(Work order) Please transcribe the listing below exactly, but only from the line containing "out = dict(_drawn_inputs(seed))" through its last line.

═════ Extracted material

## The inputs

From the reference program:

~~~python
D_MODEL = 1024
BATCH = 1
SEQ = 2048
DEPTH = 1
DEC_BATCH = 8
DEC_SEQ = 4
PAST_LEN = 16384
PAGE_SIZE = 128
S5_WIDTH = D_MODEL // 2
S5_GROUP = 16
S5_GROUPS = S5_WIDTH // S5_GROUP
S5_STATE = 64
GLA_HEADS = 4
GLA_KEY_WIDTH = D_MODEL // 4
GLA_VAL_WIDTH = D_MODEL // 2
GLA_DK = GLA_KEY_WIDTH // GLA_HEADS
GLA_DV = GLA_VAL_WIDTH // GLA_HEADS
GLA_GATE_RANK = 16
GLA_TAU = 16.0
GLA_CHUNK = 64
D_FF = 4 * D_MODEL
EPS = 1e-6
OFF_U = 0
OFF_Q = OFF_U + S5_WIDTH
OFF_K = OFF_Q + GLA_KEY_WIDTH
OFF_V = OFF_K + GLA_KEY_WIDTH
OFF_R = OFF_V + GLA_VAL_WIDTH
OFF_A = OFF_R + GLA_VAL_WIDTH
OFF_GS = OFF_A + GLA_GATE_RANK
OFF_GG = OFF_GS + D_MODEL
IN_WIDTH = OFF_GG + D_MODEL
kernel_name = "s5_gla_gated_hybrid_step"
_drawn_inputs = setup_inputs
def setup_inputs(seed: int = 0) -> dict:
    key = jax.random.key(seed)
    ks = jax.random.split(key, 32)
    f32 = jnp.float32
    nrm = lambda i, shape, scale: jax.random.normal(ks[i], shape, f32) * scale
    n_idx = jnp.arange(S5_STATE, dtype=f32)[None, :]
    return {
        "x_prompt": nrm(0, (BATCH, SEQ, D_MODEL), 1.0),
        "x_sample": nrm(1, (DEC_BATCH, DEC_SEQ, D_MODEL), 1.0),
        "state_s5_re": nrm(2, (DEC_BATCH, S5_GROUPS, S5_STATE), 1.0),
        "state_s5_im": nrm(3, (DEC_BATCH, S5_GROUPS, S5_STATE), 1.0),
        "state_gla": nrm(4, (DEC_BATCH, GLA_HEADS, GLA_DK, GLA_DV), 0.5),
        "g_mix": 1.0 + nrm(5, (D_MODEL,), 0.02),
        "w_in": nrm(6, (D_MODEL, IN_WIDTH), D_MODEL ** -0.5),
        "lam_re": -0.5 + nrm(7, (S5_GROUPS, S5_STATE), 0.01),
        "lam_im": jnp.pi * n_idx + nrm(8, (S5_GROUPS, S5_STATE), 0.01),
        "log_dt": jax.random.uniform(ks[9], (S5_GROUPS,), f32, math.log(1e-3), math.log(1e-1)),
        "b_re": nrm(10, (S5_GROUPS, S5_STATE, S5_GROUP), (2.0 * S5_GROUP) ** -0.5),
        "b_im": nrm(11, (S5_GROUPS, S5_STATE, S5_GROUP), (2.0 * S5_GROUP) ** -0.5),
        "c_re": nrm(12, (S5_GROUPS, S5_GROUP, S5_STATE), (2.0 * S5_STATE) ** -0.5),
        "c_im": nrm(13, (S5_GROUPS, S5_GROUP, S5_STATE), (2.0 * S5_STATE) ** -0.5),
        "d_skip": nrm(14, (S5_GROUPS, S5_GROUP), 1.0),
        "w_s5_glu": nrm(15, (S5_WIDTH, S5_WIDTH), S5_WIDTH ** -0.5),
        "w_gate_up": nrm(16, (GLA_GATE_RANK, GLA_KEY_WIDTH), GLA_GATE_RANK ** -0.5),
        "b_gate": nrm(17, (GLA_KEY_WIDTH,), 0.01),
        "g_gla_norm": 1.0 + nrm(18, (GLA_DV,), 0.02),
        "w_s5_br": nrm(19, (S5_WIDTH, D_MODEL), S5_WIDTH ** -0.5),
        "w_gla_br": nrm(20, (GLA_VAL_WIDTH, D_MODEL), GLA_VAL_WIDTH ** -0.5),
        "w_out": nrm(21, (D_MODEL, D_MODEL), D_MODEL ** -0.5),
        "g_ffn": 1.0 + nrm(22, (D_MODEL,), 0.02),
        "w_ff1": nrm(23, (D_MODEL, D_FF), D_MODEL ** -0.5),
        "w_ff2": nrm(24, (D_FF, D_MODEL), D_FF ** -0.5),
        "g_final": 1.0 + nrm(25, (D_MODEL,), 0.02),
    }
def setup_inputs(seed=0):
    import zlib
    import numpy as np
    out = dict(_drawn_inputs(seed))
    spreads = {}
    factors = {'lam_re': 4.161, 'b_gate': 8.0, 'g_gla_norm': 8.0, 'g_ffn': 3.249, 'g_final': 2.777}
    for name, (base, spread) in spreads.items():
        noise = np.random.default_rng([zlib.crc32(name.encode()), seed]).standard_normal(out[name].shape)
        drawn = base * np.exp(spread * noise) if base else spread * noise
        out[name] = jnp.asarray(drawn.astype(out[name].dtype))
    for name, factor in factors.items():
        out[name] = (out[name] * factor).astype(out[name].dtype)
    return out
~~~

══════════

(Exercise response)
    out = dict(_drawn_inputs(seed))
    spreads = {}
    factors = {'lam_re': 4.161, 'b_gate': 8.0, 'g_gla_norm': 8.0, 'g_ffn': 3.249, 'g_final': 2.777}
    for name, (base, spread) in spreads.items():
        noise = np.random.default_rng([zlib.crc32(name.encode()), seed]).standard_normal(out[name].shape)
        drawn = base * np.exp(spread * noise) if base else spread * noise
        out[name] = jnp.asarray(drawn.astype(out[name].dtype))
    for name, factor in factors.items():
        out[name] = (out[name] * factor).astype(out[name].dtype)
    return out
~~~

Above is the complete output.